Stored items:
++++++++++

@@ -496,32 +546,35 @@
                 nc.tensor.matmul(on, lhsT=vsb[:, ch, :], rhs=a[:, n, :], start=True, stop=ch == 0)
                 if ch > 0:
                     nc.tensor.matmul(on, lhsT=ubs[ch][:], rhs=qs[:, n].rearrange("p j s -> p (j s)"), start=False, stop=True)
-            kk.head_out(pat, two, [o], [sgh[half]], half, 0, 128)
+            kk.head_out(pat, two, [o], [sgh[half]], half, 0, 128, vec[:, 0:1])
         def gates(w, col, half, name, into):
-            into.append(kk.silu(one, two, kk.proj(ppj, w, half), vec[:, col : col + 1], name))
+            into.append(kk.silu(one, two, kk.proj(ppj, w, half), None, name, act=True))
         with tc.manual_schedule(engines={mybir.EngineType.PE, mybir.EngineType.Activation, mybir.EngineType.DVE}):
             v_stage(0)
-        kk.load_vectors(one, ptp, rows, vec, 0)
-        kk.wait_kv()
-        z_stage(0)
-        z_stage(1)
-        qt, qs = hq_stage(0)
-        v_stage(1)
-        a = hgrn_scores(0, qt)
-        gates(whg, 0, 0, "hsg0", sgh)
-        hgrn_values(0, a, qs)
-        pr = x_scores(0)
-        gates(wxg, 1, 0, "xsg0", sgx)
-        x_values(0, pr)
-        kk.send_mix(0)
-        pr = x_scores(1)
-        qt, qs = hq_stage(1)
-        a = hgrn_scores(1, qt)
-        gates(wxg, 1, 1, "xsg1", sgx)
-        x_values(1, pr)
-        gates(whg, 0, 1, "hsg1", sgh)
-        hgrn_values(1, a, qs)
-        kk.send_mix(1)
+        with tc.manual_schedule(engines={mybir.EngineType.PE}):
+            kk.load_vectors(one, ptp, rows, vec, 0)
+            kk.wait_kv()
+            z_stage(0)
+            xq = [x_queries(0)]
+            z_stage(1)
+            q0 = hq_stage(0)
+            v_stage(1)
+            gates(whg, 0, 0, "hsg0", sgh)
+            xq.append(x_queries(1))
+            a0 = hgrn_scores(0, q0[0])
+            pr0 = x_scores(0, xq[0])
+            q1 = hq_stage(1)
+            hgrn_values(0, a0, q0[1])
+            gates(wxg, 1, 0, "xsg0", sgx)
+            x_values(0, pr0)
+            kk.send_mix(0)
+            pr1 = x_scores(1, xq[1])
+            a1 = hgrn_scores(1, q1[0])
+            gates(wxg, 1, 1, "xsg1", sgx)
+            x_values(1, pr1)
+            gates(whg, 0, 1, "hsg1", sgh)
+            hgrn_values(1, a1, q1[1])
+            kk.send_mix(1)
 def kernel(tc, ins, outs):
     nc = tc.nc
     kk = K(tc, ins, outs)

++++++++++

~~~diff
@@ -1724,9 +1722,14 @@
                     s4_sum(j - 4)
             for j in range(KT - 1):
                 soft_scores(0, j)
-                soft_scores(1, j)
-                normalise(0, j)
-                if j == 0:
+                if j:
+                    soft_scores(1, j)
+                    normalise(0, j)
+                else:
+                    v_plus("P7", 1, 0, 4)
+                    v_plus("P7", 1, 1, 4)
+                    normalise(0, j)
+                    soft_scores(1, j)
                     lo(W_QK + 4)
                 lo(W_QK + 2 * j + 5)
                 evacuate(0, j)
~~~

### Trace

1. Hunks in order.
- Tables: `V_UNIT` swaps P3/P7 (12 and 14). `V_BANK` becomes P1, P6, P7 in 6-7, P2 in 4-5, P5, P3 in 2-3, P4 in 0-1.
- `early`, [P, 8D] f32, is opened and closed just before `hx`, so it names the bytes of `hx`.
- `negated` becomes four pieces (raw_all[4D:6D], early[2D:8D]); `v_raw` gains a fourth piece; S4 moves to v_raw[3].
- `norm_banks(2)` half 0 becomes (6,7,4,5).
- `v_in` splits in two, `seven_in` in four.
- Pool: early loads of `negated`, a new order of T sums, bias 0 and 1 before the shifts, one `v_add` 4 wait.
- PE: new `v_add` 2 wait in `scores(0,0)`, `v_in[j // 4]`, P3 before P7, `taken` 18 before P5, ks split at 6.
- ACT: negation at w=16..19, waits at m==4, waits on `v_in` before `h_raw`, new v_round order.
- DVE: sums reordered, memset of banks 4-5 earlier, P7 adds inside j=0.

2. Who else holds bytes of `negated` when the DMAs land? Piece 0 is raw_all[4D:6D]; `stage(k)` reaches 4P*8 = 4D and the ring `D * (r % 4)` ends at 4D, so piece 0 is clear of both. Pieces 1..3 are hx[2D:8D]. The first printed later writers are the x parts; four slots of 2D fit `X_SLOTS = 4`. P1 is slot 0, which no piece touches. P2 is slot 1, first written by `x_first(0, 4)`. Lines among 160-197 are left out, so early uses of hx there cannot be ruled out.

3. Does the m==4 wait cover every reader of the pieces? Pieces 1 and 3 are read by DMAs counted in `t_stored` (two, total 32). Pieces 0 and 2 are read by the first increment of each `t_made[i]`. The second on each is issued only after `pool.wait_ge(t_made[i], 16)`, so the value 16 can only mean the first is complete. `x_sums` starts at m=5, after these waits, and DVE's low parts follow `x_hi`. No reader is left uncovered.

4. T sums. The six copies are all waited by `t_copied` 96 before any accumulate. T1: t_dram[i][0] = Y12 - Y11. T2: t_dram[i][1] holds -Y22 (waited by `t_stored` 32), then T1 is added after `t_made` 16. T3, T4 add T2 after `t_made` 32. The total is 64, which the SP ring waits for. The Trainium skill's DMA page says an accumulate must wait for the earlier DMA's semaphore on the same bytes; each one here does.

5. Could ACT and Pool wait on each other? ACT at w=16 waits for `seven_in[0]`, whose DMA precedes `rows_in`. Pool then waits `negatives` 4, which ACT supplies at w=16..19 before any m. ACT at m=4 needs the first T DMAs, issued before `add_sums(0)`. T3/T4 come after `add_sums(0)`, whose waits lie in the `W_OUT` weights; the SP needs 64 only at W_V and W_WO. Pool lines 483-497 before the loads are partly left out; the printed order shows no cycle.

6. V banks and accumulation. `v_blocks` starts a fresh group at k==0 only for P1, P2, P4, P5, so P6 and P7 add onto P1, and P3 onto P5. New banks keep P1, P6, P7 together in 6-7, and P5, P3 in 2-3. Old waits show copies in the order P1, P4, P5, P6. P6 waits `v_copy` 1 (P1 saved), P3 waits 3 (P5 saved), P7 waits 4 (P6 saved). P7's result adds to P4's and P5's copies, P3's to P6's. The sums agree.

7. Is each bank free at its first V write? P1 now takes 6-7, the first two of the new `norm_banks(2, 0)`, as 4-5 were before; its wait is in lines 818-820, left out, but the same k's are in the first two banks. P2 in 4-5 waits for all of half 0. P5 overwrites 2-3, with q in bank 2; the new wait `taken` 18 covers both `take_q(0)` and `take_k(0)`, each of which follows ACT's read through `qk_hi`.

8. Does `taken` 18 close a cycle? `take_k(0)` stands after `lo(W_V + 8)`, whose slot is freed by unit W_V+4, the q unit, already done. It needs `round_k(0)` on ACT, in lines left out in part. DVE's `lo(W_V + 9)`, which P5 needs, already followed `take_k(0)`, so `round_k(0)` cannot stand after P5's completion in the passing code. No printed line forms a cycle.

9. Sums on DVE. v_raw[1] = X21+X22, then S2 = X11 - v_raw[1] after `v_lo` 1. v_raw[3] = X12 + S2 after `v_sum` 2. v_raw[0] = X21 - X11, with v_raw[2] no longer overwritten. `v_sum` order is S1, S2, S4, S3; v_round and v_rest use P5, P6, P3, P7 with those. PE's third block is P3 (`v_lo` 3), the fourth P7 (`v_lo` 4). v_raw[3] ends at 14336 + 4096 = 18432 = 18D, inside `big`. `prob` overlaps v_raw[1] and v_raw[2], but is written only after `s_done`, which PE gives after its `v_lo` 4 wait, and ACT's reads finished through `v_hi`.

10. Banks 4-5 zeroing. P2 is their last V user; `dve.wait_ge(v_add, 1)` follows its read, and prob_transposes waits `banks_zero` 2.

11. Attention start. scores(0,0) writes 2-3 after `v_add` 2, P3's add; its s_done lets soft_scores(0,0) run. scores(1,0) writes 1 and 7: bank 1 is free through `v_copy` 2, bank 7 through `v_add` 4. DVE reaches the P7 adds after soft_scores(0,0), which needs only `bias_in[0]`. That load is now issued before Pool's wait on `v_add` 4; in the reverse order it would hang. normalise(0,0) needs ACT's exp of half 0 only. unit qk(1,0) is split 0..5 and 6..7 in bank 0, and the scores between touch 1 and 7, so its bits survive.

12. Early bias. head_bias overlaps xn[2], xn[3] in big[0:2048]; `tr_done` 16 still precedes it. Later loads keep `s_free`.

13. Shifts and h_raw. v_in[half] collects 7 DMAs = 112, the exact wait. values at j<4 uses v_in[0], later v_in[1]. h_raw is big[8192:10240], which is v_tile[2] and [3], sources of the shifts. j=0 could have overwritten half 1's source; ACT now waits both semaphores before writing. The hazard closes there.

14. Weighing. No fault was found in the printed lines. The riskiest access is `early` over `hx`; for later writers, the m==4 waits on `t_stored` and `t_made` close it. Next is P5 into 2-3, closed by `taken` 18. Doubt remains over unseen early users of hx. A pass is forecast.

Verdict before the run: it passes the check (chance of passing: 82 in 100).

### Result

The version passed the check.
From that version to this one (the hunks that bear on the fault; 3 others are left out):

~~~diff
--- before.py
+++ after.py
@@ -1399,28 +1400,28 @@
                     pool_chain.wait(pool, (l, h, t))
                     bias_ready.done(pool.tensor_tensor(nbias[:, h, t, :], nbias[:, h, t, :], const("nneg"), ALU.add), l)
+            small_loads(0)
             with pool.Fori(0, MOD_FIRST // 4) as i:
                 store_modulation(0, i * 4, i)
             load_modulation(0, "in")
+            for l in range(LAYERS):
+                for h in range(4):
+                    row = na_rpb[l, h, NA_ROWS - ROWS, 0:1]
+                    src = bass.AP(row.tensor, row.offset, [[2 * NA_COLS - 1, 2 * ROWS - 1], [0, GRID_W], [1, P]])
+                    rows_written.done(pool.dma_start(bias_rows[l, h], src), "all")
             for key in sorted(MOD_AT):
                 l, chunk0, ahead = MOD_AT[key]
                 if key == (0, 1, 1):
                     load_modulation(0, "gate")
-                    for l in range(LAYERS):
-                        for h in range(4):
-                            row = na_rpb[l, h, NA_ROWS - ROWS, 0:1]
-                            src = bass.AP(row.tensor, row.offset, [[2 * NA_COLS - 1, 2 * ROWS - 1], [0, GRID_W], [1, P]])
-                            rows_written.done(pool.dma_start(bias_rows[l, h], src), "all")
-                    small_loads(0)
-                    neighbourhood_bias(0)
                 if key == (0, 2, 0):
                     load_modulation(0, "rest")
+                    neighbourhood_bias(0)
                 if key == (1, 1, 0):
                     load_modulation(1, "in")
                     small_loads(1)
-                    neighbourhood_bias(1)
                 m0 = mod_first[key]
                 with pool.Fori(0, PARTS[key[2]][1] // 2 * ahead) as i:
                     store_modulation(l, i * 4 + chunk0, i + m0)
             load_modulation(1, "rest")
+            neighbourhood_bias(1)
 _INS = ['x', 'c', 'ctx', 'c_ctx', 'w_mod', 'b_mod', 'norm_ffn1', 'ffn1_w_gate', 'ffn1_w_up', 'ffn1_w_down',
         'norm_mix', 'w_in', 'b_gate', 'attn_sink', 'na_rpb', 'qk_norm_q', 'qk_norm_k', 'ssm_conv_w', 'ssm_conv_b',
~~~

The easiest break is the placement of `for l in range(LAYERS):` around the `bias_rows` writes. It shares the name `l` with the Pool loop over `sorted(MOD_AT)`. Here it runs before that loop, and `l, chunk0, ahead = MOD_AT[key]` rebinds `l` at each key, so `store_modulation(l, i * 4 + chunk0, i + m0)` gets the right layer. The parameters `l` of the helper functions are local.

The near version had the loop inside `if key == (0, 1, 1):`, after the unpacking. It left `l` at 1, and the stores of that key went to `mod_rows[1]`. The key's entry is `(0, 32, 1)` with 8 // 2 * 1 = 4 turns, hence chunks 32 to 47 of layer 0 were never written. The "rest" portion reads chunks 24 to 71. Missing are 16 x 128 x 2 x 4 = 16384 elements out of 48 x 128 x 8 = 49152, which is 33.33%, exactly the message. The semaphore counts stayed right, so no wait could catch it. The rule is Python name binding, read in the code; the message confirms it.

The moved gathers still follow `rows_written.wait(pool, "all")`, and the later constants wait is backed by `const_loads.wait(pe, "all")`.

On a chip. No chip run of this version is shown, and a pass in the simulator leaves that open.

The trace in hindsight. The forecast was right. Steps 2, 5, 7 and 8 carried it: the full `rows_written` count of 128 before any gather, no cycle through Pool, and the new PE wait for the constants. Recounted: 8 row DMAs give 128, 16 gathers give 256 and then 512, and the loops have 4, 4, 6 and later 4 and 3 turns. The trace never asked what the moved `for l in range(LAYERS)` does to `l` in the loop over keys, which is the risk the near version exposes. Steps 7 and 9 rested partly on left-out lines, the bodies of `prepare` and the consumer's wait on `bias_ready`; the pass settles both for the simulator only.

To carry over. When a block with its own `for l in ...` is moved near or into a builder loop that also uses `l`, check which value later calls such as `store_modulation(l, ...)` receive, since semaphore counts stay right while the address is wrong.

++++++++++

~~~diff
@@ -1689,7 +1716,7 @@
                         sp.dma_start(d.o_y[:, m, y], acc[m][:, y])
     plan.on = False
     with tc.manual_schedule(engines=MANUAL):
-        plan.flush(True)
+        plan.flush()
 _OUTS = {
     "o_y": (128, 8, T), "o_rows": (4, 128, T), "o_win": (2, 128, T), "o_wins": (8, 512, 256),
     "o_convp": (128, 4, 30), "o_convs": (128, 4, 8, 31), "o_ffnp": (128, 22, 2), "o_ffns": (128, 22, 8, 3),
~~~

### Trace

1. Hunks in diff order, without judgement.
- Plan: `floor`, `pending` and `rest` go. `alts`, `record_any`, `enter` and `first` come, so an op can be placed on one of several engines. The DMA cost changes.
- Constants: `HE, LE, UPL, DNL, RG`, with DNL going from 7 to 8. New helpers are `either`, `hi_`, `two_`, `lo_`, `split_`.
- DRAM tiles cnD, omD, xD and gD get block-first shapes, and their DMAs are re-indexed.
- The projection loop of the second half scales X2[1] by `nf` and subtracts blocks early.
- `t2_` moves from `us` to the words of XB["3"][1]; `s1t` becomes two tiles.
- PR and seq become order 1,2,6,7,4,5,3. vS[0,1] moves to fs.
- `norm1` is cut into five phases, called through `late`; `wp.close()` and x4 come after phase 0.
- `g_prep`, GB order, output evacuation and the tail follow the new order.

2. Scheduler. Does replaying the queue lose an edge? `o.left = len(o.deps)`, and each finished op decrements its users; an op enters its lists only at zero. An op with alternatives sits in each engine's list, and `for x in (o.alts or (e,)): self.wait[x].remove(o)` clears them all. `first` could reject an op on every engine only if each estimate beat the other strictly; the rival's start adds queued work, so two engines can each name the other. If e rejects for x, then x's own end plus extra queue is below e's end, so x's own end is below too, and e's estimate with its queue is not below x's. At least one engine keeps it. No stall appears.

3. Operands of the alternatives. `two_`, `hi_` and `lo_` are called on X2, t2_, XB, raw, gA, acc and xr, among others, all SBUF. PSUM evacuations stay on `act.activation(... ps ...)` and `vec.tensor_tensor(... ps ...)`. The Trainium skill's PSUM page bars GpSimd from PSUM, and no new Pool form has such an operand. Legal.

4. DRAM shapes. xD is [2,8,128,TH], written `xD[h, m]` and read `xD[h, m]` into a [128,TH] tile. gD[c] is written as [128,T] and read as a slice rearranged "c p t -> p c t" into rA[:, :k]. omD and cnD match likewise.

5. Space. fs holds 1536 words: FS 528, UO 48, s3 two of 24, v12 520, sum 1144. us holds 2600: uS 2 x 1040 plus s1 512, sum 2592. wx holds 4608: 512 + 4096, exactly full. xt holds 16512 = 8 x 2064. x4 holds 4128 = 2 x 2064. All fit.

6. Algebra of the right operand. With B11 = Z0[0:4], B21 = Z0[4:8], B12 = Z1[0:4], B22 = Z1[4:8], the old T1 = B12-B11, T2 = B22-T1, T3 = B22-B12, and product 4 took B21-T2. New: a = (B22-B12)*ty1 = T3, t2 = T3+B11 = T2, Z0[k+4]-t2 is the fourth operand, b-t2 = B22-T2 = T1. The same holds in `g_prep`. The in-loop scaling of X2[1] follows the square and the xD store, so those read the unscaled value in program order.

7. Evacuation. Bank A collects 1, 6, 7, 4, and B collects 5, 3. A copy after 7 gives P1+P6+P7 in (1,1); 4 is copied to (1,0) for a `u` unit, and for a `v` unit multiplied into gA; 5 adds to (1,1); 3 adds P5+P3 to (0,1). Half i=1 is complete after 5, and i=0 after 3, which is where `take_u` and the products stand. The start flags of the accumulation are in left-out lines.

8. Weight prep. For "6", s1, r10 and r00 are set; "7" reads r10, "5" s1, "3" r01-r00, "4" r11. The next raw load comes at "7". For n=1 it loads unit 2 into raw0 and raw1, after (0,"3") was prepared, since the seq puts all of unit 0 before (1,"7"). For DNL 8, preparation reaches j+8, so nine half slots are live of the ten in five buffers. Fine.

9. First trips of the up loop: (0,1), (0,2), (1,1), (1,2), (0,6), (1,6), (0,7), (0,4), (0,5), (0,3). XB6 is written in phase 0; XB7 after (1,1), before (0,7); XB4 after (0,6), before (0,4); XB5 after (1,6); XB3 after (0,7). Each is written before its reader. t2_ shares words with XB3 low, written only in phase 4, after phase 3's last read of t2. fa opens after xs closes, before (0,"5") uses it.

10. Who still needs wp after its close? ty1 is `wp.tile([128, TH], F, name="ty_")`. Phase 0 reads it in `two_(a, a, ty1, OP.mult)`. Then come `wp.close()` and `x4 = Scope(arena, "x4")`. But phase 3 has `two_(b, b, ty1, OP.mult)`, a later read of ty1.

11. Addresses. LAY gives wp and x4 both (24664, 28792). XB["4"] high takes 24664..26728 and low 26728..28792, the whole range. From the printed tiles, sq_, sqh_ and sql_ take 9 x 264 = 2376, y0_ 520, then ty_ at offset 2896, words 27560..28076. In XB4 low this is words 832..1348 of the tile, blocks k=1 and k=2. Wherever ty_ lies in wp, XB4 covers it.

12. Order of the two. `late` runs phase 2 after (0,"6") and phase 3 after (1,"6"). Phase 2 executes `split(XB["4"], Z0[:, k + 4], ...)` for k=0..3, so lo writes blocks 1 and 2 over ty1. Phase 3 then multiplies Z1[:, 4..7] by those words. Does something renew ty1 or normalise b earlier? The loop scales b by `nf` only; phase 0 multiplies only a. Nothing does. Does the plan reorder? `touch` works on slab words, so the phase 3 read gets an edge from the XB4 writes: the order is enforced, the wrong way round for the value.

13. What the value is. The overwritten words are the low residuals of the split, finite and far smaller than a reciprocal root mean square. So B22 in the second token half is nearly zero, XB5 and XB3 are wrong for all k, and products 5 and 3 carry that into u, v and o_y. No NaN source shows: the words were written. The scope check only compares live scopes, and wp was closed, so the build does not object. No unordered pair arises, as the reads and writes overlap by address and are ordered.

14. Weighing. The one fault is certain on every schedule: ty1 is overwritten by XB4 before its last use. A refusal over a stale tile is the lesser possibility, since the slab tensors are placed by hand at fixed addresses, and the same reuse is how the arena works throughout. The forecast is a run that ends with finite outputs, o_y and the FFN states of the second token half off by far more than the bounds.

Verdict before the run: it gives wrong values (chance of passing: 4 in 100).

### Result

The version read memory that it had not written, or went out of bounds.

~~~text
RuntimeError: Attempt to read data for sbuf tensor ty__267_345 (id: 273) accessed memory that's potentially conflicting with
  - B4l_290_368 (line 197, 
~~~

++++++++++

## TASK DIRECTIONS
Please count the lines above that contain the string "called" and reply with the number alone.

## WRITTEN SOLUTION
2